§ Description of the task:
From the entries below, please output exactly the lines starting at the one containing "- VectorE's six" and ending at the one containing "- Nothing behind", both included.

(Collected data)
--- START ---
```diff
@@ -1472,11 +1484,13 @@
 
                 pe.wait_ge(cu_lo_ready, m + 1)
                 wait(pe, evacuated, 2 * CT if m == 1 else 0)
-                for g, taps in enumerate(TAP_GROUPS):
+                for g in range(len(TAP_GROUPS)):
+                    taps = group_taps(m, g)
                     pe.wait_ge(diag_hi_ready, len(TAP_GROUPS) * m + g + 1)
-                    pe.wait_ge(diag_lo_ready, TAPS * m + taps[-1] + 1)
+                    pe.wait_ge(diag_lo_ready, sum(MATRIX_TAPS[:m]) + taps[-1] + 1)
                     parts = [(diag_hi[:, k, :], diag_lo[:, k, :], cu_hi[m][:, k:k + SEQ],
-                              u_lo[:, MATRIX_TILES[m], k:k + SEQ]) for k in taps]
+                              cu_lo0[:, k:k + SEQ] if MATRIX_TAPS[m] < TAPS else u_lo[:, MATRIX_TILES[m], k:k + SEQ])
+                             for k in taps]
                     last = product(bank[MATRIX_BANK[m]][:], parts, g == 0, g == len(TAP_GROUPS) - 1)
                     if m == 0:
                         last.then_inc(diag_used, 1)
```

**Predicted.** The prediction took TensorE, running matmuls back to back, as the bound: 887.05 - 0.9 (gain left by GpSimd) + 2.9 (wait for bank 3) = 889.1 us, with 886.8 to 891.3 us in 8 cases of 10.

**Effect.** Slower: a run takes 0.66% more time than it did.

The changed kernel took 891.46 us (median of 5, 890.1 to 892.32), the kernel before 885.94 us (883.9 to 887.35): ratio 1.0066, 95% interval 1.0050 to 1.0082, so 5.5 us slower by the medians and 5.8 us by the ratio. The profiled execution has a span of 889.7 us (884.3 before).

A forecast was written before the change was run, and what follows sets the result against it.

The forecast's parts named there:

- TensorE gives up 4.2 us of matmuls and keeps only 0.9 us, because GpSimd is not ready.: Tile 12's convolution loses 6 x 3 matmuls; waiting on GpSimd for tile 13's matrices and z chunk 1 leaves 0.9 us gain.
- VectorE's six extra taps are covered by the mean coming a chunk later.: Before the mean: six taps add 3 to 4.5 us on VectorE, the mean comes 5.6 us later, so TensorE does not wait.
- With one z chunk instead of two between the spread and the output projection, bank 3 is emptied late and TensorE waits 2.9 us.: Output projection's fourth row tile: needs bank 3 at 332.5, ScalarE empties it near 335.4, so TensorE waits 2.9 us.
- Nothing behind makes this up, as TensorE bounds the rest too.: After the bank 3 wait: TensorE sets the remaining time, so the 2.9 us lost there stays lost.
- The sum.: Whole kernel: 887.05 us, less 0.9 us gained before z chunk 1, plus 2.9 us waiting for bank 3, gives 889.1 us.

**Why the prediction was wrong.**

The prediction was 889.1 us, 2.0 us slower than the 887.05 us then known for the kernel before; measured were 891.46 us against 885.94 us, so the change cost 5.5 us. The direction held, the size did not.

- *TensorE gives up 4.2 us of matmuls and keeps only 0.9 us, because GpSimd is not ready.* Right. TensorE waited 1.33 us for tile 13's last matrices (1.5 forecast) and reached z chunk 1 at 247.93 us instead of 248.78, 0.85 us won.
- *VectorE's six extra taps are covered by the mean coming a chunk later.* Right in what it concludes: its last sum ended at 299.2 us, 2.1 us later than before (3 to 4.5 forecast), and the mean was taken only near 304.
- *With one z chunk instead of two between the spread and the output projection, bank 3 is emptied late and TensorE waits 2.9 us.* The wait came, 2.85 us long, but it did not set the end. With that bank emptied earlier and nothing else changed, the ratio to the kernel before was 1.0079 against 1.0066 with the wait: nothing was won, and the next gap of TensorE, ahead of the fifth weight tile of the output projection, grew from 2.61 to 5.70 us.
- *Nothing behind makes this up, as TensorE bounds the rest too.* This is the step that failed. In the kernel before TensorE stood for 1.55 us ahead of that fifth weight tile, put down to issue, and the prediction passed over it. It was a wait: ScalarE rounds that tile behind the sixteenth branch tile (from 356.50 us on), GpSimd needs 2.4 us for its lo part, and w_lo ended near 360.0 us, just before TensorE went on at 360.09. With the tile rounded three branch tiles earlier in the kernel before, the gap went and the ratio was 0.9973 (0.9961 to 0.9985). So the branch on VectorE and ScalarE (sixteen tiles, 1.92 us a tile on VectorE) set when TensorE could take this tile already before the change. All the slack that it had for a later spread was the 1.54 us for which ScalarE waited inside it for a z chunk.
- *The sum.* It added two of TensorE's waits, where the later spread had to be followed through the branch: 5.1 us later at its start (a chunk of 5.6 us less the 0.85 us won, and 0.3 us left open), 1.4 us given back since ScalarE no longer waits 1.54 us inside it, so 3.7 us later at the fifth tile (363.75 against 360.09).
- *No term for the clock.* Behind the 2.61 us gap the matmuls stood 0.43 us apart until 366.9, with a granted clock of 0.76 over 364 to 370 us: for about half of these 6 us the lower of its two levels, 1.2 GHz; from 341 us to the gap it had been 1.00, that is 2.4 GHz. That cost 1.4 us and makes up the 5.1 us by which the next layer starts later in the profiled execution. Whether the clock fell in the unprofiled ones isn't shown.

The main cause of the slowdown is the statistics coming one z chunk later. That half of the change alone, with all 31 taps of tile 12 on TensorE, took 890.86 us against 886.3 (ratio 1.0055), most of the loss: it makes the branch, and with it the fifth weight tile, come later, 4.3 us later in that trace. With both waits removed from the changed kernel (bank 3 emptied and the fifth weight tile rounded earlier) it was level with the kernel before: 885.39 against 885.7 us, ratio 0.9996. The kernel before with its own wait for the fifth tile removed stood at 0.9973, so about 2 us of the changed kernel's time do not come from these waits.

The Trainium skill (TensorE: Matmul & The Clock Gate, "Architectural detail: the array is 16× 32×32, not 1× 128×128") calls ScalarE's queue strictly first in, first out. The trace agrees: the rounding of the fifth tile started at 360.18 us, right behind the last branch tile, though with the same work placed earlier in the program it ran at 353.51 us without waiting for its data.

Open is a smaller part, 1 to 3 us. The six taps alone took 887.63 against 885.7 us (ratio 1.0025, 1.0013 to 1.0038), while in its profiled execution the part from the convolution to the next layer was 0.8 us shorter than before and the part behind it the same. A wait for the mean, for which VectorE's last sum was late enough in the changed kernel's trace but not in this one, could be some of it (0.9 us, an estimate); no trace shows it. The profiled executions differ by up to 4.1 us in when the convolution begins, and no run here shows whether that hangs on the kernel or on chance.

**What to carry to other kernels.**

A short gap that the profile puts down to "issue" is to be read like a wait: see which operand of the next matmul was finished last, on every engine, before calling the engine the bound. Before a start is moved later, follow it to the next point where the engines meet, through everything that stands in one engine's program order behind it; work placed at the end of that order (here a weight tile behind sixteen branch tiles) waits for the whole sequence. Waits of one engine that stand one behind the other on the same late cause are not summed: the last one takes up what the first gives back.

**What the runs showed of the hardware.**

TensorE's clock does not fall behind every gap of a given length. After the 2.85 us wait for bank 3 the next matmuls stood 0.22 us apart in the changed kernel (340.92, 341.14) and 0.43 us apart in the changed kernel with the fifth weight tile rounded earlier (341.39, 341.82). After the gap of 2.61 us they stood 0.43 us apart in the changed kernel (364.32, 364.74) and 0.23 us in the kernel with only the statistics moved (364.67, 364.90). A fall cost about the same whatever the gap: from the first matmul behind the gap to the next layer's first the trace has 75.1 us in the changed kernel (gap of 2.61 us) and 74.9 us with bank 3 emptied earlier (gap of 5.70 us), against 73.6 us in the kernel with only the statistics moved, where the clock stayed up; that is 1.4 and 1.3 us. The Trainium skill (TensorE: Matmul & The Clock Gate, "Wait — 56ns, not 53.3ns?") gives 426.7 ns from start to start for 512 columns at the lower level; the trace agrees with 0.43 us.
--- END ---
§ Completed task:
- VectorE's six extra taps are covered by the mean coming a chunk later.: Before the mean: six taps add 3 to 4.5 us on VectorE, the mean comes 5.6 us later, so TensorE does not wait.
- With one z chunk instead of two between the spread and the output projection, bank 3 is emptied late and TensorE waits 2.9 us.: Output projection's fourth row tile: needs bank 3 at 332.5, ScalarE empties it near 335.4, so TensorE waits 2.9 us.
- Nothing behind makes this up, as TensorE bounds the rest too.: After the bank 3 wait: TensorE sets the remaining time, so the 2.9 us lost there stays lost.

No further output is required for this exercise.